** Task inputs follows **

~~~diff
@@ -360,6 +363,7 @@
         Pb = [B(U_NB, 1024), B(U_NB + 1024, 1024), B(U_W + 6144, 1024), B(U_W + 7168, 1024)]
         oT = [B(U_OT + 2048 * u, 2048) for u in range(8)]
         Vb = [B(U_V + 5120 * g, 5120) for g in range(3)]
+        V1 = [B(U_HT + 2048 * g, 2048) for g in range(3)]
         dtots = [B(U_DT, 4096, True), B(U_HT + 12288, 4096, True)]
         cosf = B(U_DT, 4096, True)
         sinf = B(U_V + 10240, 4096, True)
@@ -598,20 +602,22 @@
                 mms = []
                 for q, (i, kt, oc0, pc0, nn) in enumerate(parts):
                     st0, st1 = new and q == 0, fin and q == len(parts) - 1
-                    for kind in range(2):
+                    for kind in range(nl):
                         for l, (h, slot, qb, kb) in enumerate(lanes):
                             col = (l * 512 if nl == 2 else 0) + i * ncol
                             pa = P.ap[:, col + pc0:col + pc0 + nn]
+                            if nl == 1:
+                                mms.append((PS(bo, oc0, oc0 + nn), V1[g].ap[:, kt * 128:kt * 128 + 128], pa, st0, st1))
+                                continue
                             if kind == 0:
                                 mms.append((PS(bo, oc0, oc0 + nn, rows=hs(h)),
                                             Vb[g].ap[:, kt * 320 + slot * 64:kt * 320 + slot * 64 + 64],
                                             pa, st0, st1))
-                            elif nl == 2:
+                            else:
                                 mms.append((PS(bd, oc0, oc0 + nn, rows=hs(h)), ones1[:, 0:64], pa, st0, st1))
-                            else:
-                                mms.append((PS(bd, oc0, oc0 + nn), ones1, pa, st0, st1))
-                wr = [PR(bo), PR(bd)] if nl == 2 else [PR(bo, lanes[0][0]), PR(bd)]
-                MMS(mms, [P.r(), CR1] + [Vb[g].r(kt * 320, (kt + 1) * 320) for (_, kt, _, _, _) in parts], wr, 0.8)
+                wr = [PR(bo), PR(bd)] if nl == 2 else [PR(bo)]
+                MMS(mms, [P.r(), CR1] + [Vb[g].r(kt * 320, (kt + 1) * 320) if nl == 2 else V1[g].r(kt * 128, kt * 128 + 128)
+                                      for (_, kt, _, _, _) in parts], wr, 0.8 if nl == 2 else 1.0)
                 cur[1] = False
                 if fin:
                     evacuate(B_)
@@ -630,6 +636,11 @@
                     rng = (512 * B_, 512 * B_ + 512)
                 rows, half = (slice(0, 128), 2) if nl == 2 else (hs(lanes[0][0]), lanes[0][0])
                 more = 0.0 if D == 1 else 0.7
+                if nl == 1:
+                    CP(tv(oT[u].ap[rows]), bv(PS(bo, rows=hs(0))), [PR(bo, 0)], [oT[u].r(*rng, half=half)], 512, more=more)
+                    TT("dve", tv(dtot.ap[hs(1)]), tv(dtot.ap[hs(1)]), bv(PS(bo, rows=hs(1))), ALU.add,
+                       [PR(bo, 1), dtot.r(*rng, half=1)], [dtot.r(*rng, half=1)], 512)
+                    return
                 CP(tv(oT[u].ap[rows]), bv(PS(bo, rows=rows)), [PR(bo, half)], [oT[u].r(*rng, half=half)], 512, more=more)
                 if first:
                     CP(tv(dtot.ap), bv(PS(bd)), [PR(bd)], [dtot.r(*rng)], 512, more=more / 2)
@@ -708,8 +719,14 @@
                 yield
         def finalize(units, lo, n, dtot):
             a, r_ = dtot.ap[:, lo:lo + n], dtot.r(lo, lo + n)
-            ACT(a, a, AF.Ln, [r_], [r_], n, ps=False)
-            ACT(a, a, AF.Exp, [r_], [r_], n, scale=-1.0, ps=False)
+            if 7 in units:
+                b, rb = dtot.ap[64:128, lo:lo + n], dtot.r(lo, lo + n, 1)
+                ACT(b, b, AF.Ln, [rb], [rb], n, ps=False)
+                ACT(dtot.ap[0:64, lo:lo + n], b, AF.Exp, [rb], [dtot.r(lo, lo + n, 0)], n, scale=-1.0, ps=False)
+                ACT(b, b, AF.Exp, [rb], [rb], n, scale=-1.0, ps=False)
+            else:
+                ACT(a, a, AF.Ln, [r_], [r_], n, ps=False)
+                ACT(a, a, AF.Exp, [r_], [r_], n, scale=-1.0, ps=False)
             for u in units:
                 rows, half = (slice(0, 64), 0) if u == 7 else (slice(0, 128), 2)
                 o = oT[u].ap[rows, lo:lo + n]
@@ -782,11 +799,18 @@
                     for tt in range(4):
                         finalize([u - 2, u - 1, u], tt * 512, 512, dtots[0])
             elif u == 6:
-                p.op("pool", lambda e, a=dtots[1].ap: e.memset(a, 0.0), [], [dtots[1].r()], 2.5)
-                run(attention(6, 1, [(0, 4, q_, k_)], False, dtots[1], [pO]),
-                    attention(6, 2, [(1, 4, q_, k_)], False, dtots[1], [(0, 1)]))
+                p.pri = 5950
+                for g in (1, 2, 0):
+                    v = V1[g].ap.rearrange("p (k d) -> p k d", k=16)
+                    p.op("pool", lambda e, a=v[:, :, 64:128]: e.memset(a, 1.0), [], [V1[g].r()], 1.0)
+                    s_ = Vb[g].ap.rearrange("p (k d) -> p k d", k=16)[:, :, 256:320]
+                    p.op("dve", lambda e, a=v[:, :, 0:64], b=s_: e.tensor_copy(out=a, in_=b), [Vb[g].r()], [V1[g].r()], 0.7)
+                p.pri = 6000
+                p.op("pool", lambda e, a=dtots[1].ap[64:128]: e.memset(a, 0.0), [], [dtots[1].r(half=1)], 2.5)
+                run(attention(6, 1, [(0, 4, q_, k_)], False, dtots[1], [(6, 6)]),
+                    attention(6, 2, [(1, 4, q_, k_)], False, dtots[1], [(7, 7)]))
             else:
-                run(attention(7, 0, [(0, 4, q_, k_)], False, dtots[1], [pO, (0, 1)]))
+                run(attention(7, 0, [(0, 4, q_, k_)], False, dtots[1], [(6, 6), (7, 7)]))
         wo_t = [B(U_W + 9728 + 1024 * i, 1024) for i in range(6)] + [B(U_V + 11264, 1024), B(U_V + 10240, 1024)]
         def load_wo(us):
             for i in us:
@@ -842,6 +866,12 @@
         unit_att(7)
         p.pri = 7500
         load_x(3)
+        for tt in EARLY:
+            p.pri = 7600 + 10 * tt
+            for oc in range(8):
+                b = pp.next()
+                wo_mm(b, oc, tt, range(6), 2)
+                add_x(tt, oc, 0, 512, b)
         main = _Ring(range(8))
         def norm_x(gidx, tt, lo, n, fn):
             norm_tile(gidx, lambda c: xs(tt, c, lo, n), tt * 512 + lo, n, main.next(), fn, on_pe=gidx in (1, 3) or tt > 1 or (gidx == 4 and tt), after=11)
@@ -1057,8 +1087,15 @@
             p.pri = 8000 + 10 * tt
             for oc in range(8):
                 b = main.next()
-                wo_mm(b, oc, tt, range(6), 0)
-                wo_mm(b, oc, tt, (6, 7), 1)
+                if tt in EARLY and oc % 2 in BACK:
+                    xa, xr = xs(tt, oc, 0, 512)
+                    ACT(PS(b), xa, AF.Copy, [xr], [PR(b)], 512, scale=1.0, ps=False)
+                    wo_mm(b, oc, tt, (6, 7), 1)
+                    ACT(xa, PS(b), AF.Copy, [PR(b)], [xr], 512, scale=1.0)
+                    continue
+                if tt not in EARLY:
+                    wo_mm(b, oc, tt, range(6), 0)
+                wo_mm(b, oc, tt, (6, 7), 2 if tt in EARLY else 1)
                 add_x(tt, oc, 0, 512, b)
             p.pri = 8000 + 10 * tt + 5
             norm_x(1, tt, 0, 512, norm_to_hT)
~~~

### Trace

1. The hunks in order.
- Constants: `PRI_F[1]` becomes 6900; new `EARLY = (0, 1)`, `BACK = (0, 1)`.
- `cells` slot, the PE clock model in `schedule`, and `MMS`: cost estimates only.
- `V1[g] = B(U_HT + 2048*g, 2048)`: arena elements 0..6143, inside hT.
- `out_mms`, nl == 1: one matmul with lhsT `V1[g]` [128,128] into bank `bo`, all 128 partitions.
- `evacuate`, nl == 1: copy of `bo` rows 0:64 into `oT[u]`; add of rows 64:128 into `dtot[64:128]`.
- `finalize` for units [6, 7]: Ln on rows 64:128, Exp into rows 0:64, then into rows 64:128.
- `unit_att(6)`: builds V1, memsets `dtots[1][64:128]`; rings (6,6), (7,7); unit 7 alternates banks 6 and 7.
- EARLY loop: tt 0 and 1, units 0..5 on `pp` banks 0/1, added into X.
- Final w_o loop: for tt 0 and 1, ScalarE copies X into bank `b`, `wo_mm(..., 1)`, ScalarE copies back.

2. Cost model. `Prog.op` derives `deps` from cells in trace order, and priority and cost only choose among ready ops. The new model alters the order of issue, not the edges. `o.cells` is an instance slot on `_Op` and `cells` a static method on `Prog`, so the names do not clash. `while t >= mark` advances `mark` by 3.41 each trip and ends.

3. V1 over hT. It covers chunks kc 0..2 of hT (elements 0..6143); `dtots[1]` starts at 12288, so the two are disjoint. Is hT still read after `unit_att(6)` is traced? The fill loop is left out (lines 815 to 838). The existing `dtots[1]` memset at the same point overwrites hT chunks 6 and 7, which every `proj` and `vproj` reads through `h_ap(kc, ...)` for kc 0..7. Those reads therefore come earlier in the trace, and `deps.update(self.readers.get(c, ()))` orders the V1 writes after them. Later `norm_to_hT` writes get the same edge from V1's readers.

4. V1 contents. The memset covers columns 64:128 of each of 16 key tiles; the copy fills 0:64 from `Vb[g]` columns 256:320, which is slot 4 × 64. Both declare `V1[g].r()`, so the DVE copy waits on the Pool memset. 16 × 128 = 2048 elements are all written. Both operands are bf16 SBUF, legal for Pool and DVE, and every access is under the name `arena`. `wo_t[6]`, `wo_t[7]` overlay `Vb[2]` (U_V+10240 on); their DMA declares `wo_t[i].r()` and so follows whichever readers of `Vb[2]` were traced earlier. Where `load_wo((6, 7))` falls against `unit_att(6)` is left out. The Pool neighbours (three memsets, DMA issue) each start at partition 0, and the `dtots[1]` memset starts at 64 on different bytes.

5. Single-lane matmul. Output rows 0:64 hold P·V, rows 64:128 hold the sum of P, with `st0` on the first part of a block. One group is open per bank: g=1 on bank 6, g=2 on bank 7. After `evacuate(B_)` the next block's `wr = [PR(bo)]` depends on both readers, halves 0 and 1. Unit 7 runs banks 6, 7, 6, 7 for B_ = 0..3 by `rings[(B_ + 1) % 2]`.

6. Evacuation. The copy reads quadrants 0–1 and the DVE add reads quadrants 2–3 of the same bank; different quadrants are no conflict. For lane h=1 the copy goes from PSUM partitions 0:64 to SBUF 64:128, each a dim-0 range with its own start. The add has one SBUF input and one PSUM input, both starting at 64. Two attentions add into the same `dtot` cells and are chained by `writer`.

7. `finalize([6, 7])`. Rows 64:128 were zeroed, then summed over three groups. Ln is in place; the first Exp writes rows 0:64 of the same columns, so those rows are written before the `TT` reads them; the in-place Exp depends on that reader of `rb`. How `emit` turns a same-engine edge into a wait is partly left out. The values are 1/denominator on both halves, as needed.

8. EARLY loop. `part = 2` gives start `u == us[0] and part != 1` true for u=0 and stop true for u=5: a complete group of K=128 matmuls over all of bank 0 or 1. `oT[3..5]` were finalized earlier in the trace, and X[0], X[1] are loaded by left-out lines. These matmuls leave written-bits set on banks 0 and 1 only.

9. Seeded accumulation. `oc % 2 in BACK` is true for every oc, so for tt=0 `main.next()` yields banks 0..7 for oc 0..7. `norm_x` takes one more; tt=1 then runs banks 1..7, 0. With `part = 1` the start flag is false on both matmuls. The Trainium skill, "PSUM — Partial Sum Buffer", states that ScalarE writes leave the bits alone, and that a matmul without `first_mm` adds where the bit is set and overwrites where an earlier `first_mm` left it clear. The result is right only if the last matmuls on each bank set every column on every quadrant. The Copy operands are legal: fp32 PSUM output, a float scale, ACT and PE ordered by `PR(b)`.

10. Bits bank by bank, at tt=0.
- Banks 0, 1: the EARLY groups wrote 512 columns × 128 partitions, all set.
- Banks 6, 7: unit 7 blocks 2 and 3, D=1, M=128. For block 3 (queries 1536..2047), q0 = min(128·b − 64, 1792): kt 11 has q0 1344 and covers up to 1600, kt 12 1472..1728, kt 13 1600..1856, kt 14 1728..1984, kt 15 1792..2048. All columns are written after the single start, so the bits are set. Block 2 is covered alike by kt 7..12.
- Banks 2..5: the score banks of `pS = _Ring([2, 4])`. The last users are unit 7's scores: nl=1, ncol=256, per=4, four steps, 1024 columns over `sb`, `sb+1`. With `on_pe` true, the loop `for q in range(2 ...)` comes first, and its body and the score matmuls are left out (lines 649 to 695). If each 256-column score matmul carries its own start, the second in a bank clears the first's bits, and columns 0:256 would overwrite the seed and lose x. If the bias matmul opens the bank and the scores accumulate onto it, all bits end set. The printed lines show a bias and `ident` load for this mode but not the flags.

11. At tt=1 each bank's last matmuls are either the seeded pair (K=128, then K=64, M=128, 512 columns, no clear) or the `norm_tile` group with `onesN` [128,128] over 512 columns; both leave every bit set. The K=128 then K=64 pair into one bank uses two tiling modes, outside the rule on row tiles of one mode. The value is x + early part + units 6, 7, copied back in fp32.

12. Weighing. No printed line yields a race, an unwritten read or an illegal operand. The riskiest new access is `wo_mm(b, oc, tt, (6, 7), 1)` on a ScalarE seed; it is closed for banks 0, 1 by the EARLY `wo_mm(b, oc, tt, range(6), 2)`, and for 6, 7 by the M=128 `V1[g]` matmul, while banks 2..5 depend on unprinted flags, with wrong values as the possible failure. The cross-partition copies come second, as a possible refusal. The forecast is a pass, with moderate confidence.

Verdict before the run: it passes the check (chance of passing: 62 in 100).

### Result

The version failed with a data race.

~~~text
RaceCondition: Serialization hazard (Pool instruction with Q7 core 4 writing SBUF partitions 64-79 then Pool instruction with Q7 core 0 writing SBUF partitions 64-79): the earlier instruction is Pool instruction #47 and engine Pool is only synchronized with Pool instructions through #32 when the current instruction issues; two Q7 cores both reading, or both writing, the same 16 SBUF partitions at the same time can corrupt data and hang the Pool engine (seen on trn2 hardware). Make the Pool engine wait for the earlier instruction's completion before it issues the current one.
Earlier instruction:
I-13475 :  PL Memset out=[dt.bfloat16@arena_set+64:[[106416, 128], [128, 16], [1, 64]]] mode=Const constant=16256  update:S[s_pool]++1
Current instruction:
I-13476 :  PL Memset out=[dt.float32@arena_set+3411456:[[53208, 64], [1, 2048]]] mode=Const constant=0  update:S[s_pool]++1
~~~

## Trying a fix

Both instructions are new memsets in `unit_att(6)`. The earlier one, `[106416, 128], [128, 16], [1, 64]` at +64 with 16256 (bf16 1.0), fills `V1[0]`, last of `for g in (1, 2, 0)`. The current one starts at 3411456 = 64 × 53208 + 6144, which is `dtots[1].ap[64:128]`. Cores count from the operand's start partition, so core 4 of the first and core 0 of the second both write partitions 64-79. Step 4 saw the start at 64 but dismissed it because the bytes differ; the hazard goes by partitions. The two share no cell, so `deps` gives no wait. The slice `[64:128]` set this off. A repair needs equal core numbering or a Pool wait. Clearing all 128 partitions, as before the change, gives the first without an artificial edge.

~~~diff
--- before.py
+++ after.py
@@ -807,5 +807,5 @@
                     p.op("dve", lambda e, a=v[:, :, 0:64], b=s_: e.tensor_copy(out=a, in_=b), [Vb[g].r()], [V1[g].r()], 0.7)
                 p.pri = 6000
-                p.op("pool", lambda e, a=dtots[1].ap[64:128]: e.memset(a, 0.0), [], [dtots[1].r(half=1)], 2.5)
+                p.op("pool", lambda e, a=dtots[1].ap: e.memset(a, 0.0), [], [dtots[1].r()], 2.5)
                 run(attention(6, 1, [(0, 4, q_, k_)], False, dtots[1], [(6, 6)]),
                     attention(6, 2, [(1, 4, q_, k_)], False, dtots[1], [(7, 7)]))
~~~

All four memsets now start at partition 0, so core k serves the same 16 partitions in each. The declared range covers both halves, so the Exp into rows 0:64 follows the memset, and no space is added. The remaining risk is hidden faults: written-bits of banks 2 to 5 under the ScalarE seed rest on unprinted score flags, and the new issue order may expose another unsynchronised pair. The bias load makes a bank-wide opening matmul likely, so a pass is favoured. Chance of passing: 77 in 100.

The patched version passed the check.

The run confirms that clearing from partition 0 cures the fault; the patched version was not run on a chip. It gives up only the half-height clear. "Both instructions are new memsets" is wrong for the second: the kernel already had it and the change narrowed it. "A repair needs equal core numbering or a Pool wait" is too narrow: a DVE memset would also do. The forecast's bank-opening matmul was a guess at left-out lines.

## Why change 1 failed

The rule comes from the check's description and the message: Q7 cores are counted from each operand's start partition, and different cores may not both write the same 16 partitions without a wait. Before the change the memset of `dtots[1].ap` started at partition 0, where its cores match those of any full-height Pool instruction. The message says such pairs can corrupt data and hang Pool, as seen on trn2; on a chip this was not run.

** End of Task inputs **

Task
Leave out every line above except those from the line with "16], [1, 64]]]" up to and including the line with "64], [1, 2048]]]", and copy those exactly.

Solved exercise
I-13475 :  PL Memset out=[dt.bfloat16@arena_set+64:[[106416, 128], [128, 16], [1, 64]]] mode=Const constant=16256  update:S[s_pool]++1
Current instruction:
I-13476 :  PL Memset out=[dt.float32@arena_set+3411456:[[53208, 64], [1, 2048]]] mode=Const constant=0  update:S[s_pool]++1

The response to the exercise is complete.